● **Task item**
Pull out from the material below all lines with "import".

*** Opening Provided entries ***

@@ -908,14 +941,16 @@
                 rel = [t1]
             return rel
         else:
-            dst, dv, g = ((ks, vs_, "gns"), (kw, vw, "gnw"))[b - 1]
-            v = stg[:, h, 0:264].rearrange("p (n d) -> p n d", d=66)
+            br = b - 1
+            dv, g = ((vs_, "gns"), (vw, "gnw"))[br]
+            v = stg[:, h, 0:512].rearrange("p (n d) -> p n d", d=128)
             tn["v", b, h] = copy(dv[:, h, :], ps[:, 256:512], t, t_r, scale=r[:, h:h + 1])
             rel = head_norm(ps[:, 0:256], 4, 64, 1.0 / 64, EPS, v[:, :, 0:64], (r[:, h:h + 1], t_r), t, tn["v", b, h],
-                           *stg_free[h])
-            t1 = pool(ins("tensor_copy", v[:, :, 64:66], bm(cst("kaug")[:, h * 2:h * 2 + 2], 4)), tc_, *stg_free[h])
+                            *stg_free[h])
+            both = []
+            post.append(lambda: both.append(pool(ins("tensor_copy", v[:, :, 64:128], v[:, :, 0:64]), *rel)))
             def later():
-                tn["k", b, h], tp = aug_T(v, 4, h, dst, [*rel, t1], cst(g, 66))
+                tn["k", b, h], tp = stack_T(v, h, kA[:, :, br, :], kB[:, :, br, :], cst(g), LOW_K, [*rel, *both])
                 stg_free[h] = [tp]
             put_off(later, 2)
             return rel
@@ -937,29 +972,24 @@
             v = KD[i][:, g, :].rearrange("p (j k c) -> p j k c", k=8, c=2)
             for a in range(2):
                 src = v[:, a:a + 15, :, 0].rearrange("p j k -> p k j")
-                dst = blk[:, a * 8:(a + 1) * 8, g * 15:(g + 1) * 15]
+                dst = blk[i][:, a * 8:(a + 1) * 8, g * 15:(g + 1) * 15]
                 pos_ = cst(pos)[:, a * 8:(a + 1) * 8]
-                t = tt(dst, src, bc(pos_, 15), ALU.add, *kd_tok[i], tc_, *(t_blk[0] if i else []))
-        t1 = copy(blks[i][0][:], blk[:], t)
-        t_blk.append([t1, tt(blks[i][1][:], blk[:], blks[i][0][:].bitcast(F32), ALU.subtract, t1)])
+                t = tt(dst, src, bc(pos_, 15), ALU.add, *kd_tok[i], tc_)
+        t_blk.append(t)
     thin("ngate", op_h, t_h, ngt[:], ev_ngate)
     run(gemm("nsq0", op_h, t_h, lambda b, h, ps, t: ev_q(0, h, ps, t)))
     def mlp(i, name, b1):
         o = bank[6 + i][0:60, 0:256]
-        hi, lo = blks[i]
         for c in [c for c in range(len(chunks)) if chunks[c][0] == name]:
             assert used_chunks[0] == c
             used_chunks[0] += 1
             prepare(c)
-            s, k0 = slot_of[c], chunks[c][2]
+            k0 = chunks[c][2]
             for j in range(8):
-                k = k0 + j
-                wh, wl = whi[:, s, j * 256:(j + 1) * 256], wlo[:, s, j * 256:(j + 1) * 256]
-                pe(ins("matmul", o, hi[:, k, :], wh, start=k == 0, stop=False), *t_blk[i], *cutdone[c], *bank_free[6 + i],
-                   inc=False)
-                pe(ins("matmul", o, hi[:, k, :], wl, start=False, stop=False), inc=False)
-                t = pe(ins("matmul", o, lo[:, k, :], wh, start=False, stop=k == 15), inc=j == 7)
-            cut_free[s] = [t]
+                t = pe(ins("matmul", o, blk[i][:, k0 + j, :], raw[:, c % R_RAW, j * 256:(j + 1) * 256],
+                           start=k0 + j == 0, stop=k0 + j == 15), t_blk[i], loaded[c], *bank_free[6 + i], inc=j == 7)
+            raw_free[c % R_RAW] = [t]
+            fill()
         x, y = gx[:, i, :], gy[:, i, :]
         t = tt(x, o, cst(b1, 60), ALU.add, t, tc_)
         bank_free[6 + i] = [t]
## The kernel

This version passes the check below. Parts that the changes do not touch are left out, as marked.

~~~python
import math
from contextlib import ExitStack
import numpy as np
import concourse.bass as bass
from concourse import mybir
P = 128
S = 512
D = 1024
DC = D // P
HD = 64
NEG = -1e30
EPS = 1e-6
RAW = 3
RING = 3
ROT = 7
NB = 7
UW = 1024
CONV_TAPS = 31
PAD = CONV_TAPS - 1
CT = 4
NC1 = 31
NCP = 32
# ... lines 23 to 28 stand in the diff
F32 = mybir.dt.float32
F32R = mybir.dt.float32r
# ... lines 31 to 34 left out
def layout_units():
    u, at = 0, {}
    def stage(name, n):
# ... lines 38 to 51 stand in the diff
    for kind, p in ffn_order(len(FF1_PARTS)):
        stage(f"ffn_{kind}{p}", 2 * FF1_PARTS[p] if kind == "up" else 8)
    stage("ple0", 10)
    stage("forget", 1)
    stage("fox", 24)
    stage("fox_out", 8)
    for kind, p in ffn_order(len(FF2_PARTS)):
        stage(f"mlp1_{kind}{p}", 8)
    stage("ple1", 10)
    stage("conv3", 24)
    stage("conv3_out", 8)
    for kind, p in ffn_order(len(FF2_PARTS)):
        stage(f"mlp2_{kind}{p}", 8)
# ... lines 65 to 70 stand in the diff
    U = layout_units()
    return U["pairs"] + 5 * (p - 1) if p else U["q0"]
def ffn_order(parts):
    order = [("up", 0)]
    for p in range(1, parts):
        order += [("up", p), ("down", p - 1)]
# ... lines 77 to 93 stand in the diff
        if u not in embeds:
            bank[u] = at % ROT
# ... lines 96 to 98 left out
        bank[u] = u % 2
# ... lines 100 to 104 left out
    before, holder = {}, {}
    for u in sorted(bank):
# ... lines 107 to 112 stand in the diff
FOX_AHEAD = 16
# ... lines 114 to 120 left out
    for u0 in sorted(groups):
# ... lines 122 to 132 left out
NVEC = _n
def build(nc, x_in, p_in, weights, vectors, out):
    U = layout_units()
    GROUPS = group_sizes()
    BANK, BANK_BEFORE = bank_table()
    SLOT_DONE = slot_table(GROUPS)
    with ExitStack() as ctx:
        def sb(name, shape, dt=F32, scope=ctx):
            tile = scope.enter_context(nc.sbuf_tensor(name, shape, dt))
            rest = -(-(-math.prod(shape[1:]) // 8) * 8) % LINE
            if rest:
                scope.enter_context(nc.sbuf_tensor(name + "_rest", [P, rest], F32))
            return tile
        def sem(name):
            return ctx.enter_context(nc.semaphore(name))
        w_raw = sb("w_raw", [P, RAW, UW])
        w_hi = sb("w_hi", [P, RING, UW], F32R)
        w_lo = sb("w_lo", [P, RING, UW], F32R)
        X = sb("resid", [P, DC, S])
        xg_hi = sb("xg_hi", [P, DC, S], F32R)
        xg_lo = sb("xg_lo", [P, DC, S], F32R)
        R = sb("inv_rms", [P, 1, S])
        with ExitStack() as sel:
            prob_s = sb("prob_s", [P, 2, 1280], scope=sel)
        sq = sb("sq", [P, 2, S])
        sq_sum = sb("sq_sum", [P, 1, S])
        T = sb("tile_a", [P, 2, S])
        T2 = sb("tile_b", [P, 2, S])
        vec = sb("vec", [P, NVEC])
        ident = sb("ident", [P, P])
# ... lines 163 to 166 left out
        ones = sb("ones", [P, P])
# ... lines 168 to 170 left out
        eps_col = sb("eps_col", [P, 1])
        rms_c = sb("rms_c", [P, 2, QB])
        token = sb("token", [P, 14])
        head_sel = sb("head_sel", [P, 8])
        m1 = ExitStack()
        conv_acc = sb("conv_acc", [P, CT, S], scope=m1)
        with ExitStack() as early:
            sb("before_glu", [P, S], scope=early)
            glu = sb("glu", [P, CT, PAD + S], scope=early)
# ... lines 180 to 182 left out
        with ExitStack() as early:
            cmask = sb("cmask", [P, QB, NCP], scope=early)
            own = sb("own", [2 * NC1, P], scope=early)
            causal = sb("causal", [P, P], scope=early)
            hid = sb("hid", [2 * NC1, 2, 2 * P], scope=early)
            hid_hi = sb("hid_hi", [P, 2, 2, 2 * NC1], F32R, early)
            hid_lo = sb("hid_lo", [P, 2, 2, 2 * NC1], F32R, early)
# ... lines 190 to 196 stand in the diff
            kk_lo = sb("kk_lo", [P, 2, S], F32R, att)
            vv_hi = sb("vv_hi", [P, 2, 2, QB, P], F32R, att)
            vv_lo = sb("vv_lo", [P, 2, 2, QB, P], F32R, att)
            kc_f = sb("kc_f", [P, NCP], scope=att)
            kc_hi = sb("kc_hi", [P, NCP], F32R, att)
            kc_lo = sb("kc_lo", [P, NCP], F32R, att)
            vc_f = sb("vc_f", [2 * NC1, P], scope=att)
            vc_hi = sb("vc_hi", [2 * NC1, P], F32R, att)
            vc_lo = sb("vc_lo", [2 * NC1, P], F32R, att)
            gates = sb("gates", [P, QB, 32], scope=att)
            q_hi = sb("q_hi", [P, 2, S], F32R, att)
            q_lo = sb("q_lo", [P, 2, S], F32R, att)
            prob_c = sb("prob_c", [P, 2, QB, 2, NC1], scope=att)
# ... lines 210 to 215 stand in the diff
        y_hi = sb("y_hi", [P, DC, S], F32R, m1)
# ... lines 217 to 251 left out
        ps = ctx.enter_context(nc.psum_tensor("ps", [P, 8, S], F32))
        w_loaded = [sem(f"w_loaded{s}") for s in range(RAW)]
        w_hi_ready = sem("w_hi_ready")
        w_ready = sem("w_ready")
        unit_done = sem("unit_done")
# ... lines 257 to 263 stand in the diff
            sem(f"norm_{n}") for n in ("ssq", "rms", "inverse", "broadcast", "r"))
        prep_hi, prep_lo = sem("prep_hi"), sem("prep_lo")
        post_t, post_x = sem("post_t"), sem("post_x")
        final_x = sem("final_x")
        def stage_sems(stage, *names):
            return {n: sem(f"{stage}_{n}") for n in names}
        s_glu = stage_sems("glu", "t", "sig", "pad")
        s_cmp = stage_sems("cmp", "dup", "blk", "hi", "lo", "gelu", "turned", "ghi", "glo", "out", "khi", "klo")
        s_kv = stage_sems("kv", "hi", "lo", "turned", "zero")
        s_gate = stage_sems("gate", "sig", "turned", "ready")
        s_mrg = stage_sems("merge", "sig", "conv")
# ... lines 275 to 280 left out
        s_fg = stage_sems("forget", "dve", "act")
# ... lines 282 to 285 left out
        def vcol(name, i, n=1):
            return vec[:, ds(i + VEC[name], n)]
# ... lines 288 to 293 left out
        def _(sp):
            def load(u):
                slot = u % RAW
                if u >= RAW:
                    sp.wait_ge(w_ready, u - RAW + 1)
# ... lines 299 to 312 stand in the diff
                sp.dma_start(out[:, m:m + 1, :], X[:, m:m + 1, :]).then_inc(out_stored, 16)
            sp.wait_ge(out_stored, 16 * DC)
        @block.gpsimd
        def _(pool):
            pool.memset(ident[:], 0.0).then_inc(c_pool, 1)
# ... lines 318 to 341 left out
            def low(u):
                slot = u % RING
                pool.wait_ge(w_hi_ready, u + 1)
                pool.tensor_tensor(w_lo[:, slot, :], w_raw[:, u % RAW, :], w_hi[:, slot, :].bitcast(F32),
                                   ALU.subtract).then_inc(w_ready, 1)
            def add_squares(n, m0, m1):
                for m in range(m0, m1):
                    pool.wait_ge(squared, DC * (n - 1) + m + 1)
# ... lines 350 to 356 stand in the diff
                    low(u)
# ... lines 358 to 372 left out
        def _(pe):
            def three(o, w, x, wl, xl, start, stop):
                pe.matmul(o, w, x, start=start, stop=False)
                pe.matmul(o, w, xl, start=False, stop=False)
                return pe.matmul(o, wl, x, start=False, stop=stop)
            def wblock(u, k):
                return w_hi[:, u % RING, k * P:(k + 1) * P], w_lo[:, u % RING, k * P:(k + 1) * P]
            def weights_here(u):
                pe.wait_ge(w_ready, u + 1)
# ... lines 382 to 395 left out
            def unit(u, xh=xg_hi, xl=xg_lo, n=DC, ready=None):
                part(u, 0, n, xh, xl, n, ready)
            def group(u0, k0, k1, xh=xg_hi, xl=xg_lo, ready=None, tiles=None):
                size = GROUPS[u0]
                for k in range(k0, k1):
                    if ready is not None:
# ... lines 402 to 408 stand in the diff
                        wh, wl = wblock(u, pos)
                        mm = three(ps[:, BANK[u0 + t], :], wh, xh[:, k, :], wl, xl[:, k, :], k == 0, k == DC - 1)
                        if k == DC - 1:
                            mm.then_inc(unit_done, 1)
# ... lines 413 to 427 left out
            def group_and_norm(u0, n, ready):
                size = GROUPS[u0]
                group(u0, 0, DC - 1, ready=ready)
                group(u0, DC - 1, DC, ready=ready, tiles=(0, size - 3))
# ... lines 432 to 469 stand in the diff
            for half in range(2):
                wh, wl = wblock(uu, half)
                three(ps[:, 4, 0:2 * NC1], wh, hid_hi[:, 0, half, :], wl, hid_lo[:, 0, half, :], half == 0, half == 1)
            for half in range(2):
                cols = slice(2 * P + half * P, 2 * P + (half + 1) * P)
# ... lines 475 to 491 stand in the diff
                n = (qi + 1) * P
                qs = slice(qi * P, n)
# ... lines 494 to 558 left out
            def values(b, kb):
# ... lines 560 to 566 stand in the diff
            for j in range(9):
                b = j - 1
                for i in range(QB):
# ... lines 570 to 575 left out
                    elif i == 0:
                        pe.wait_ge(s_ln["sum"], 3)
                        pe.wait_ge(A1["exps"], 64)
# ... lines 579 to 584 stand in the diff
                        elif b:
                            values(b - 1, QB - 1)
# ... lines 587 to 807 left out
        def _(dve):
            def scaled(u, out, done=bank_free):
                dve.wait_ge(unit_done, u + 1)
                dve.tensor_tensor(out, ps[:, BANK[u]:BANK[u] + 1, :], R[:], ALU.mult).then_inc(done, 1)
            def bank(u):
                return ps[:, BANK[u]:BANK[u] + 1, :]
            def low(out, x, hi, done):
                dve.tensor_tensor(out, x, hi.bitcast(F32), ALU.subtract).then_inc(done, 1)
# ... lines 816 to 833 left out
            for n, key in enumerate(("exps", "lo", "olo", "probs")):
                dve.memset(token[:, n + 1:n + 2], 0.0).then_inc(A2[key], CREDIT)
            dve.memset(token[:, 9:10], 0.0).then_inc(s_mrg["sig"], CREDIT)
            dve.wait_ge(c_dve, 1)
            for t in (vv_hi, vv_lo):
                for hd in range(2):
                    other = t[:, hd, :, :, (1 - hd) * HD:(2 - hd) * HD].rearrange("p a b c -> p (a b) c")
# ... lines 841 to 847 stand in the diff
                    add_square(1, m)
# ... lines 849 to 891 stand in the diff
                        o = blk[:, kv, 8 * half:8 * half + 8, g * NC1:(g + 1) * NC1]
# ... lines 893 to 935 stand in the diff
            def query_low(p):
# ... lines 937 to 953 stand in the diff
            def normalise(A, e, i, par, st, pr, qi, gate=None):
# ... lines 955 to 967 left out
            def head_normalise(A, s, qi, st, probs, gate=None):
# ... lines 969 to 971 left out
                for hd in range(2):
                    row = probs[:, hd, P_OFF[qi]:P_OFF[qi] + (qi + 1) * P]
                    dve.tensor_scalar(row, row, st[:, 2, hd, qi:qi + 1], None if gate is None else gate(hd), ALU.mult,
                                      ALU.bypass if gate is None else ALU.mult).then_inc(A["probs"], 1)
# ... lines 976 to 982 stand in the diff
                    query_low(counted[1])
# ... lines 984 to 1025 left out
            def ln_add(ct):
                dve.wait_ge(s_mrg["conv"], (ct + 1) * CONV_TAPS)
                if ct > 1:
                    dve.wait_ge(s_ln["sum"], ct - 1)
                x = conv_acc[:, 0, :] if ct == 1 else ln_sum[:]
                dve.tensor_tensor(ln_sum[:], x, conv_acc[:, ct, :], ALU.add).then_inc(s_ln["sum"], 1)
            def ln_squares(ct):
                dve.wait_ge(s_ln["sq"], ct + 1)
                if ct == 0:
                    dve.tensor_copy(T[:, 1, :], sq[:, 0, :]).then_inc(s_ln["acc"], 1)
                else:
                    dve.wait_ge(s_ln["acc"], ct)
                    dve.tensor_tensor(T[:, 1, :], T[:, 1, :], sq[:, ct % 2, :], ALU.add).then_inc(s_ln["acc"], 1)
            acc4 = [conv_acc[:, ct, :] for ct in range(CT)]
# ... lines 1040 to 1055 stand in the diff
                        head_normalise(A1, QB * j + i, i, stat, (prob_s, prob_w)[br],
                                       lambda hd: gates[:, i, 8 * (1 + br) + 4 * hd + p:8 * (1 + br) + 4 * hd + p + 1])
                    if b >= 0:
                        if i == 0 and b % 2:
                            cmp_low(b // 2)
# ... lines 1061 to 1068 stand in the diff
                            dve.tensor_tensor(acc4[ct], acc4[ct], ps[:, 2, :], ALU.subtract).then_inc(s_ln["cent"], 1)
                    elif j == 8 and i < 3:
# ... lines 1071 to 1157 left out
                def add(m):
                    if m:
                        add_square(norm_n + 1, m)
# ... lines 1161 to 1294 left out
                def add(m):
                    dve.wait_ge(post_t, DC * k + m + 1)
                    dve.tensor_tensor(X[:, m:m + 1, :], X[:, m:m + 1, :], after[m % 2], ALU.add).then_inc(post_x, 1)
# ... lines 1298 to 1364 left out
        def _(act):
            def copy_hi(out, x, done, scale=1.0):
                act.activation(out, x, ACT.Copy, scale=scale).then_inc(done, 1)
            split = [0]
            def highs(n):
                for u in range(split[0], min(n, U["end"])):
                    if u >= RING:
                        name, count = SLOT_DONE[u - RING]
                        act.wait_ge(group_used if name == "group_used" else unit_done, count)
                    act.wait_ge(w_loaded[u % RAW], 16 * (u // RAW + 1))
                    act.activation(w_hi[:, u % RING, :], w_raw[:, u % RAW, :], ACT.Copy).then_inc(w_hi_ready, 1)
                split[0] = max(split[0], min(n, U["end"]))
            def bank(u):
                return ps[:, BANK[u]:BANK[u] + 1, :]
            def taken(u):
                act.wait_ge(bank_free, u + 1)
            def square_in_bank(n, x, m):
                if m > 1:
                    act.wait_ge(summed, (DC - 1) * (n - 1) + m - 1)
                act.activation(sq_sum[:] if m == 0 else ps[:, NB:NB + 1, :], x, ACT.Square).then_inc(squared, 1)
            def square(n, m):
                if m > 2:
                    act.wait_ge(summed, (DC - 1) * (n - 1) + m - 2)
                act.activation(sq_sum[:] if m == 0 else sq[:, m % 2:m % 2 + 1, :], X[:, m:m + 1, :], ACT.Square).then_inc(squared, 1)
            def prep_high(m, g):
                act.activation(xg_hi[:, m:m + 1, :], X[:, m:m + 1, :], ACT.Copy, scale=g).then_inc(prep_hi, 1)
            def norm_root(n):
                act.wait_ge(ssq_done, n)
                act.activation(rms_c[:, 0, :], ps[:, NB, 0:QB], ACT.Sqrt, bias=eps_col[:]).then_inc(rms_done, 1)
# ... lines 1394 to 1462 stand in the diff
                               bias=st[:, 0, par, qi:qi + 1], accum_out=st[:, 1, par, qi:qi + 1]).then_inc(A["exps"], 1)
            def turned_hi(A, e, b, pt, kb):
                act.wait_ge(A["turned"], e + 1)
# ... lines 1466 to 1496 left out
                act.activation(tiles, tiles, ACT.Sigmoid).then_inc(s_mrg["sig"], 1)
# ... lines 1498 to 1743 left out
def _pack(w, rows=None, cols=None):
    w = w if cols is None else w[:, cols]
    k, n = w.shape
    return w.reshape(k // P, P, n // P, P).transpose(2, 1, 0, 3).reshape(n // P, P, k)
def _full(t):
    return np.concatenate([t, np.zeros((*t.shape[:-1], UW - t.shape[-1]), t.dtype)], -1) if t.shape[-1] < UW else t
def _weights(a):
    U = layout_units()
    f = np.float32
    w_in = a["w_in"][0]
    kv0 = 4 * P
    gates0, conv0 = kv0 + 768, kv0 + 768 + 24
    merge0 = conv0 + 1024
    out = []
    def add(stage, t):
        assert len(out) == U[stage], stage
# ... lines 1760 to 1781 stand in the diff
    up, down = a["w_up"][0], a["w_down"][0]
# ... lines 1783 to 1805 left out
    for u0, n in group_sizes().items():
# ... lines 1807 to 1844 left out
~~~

*** Closing Provided entries ***

● **Finished exercise**
import math
from contextlib import ExitStack
import numpy as np
import concourse.bass as bass
from concourse import mybir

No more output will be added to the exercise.